Go to the line containing "in0=a11, in1=a21, op=ALU.subtract)" in the records below and retype from there through the final line, exactly.

(Excerpts from a dataset)
>>>

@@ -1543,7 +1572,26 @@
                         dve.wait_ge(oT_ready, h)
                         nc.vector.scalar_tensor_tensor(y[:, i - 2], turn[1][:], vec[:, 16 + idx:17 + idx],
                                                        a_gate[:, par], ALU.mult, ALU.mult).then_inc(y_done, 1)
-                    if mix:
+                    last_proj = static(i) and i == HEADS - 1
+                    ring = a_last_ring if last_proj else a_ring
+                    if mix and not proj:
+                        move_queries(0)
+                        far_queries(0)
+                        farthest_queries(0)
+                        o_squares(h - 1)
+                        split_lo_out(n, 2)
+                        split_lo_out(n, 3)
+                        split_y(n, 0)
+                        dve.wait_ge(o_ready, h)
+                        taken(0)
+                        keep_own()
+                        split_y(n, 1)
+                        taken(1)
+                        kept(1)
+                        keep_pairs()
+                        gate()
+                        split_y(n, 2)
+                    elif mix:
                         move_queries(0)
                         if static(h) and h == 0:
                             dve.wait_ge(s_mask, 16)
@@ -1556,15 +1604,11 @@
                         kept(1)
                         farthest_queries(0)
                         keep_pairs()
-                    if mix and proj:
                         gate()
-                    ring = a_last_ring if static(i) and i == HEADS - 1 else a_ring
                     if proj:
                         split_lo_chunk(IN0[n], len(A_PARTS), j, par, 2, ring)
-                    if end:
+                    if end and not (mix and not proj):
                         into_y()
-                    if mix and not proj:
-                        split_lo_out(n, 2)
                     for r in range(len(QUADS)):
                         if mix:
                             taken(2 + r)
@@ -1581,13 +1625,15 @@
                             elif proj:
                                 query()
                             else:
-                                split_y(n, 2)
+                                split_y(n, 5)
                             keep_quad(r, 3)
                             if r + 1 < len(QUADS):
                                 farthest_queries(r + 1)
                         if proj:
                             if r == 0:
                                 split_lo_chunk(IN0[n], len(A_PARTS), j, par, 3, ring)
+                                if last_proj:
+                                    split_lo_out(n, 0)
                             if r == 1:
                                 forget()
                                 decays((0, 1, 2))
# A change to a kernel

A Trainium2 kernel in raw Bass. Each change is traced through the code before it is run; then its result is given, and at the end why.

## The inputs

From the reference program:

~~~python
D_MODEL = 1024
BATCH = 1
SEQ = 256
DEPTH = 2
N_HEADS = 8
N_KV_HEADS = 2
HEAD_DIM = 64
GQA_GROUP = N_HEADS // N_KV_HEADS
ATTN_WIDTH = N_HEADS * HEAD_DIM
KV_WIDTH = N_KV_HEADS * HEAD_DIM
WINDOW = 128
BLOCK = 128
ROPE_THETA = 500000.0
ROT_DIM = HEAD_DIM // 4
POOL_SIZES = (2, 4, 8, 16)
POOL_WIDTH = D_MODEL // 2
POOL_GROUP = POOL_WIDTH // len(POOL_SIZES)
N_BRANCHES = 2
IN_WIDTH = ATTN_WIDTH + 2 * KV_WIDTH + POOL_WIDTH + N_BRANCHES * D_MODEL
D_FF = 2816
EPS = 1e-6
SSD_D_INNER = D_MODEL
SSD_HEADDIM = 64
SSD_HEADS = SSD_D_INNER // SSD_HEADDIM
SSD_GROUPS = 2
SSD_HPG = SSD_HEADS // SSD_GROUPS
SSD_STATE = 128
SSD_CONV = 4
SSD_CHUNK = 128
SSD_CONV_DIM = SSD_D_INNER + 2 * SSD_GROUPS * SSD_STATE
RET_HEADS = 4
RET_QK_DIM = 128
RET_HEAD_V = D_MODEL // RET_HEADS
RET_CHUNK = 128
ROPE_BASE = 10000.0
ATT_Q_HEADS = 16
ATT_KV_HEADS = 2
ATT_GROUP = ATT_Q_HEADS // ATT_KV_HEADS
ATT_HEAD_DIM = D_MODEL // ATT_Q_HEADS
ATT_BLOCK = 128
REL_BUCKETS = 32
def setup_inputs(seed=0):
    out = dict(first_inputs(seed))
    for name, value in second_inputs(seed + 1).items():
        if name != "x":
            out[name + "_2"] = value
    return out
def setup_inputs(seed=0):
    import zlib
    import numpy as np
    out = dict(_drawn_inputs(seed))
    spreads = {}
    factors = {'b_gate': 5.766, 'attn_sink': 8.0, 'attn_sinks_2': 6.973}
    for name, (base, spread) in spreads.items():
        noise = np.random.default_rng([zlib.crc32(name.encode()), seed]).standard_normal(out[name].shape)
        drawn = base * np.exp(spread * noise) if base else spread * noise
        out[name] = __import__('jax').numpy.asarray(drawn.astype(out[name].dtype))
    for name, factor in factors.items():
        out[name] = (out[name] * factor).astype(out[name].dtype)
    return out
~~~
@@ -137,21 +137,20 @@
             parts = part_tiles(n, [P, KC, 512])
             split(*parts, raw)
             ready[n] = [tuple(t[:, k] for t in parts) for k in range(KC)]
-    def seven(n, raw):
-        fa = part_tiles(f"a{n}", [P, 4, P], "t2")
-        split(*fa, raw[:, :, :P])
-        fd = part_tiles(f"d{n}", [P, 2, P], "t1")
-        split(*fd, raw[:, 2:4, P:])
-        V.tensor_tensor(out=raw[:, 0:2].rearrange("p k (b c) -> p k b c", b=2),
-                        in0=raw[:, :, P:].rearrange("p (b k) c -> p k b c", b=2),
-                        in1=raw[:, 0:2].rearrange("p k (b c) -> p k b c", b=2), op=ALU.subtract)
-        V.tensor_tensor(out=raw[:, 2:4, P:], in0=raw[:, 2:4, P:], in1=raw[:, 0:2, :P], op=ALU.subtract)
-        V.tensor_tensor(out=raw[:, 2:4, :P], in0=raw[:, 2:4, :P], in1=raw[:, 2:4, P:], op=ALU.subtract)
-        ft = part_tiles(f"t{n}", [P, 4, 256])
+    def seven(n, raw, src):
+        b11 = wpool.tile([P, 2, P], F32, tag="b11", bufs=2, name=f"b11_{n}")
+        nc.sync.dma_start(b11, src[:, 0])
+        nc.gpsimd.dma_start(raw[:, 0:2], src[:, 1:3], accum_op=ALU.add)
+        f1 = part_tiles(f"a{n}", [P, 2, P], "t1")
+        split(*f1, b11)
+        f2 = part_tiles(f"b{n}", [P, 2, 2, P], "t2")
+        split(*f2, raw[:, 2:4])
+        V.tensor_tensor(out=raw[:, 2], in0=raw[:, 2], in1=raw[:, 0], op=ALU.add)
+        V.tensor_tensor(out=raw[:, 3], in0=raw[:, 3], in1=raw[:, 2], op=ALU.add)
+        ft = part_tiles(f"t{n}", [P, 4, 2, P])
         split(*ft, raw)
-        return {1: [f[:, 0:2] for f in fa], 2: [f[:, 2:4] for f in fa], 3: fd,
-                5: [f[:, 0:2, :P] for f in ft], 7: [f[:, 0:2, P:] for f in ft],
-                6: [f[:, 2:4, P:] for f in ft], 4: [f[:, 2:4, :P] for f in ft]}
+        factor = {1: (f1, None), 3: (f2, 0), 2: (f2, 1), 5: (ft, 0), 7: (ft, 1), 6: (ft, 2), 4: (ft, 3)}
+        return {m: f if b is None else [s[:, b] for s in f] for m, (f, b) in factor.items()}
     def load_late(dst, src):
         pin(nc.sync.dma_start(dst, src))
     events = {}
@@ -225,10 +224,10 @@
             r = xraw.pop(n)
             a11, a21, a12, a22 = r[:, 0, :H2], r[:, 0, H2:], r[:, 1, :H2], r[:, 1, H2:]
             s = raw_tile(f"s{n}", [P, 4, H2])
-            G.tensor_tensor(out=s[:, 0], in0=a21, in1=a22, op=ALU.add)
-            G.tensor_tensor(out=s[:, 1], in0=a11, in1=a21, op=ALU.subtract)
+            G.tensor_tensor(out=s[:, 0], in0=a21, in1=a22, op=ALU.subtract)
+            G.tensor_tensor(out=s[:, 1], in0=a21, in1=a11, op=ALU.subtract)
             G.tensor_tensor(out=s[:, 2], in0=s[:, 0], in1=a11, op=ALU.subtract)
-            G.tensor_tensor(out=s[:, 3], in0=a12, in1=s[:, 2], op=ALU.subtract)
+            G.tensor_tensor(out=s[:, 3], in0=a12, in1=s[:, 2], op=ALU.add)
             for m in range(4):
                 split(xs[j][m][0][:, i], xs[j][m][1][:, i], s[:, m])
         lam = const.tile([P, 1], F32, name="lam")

<<<

§ **Task solution**
-            G.tensor_tensor(out=s[:, 1], in0=a11, in1=a21, op=ALU.subtract)
+            G.tensor_tensor(out=s[:, 0], in0=a21, in1=a22, op=ALU.subtract)
+            G.tensor_tensor(out=s[:, 1], in0=a21, in1=a11, op=ALU.subtract)
             G.tensor_tensor(out=s[:, 2], in0=s[:, 0], in1=a11, op=ALU.subtract)
-            G.tensor_tensor(out=s[:, 3], in0=a12, in1=s[:, 2], op=ALU.subtract)
+            G.tensor_tensor(out=s[:, 3], in0=a12, in1=s[:, 2], op=ALU.add)
             for m in range(4):
                 split(xs[j][m][0][:, i], xs[j][m][1][:, i], s[:, m])
         lam = const.tile([P, 1], F32, name="lam")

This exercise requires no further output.